§ **Exercise requirements**
Look below for the line containing "1. Hunks in the diff's order." and the line containing "to 6 entries."; repeat exactly those two lines and all lines between them, and nothing else.

§ **Excerpts from a dataset**
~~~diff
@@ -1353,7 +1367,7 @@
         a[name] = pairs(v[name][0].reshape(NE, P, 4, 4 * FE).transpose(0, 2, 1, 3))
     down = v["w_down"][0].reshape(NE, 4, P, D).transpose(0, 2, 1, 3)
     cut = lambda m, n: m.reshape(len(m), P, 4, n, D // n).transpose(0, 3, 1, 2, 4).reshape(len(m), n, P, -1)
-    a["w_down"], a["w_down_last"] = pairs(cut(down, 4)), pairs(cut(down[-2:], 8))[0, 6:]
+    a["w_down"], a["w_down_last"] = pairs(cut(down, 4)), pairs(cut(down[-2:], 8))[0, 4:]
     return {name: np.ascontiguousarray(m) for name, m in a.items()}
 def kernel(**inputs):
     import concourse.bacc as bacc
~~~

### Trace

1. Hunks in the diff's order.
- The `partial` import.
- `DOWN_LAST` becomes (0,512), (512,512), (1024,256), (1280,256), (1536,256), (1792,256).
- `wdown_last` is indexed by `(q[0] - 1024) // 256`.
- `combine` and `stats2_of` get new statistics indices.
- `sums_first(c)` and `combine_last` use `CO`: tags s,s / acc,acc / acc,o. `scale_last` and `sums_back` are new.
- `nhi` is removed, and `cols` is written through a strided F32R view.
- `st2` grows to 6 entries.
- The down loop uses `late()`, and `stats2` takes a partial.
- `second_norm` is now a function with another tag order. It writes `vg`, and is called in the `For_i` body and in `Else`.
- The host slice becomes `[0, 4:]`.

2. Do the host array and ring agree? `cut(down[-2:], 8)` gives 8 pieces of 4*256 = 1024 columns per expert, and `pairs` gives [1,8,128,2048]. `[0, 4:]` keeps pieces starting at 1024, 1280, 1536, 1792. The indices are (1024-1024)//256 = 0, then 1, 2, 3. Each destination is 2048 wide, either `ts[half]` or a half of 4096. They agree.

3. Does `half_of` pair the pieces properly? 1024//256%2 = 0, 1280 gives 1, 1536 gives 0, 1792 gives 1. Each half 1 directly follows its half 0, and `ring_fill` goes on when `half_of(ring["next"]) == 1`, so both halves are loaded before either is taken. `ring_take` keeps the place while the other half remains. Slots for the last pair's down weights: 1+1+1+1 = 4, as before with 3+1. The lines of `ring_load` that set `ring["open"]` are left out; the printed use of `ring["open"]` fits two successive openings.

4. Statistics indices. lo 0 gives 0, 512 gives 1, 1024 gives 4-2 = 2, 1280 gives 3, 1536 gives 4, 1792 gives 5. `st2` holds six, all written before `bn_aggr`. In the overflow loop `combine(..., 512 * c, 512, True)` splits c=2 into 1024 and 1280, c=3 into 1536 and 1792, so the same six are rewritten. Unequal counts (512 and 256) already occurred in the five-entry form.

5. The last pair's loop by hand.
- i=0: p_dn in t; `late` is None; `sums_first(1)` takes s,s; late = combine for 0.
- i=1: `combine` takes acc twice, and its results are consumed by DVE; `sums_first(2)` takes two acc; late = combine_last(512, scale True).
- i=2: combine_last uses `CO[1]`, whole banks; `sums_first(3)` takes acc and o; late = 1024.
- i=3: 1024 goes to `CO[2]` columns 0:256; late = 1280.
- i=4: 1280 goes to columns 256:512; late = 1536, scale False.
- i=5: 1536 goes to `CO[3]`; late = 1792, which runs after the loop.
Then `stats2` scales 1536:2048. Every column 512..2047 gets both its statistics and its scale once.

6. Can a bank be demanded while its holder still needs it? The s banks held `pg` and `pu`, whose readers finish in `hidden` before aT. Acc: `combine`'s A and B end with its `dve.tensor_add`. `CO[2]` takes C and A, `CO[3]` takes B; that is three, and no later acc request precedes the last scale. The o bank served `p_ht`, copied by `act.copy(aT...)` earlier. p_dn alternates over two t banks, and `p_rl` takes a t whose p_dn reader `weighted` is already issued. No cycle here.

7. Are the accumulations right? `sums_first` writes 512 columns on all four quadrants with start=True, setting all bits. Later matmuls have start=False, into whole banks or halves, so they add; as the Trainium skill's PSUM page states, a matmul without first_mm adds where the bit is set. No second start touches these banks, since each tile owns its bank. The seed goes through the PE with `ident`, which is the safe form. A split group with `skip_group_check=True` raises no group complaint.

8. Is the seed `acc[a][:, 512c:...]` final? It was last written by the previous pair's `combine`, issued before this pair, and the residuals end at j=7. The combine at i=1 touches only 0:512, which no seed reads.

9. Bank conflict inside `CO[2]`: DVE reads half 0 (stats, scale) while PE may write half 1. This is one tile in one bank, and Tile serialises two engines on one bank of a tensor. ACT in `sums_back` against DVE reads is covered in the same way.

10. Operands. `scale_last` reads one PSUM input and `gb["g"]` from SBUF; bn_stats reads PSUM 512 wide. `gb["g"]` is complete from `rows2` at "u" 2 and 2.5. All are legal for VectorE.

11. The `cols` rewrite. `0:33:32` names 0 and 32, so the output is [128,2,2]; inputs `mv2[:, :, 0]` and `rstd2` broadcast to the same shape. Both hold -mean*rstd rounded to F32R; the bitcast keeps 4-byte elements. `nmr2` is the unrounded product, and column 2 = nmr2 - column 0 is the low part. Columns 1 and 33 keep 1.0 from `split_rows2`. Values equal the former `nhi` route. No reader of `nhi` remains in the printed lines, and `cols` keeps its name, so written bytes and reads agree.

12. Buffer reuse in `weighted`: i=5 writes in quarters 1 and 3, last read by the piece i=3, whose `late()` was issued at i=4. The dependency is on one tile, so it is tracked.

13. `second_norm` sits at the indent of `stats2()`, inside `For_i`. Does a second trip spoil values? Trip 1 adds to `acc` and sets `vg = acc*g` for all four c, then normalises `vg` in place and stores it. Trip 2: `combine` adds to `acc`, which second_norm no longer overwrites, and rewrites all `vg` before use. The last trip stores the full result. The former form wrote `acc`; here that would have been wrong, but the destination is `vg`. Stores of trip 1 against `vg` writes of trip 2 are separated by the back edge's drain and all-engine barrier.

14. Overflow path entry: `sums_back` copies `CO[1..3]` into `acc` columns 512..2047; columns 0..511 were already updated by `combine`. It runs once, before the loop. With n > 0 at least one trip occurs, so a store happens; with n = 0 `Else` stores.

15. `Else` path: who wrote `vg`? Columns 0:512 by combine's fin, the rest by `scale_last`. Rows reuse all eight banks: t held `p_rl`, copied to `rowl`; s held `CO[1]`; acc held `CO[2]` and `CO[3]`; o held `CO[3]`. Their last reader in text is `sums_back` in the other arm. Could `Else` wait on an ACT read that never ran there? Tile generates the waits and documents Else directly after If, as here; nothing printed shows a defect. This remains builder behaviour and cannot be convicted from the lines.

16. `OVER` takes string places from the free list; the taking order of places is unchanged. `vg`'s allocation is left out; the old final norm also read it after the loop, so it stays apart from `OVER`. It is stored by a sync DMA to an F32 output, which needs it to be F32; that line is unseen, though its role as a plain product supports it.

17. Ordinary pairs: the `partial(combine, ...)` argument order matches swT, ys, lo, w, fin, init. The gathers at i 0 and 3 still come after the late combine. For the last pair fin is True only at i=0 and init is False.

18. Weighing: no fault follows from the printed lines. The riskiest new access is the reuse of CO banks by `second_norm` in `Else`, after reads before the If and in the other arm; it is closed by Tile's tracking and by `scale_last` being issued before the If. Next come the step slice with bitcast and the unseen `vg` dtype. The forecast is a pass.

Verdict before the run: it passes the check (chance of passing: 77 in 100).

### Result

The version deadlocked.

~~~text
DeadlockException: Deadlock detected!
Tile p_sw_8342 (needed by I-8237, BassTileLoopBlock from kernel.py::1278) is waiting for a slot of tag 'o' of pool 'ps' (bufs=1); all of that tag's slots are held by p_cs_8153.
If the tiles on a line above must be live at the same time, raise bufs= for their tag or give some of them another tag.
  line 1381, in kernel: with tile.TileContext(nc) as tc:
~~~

§ **Task response**
1. Hunks in the diff's order.
- The `partial` import.
- `DOWN_LAST` becomes (0,512), (512,512), (1024,256), (1280,256), (1536,256), (1792,256).
- `wdown_last` is indexed by `(q[0] - 1024) // 256`.
- `combine` and `stats2_of` get new statistics indices.
- `sums_first(c)` and `combine_last` use `CO`: tags s,s / acc,acc / acc,o. `scale_last` and `sums_back` are new.
- `nhi` is removed, and `cols` is written through a strided F32R view.
- `st2` grows to 6 entries.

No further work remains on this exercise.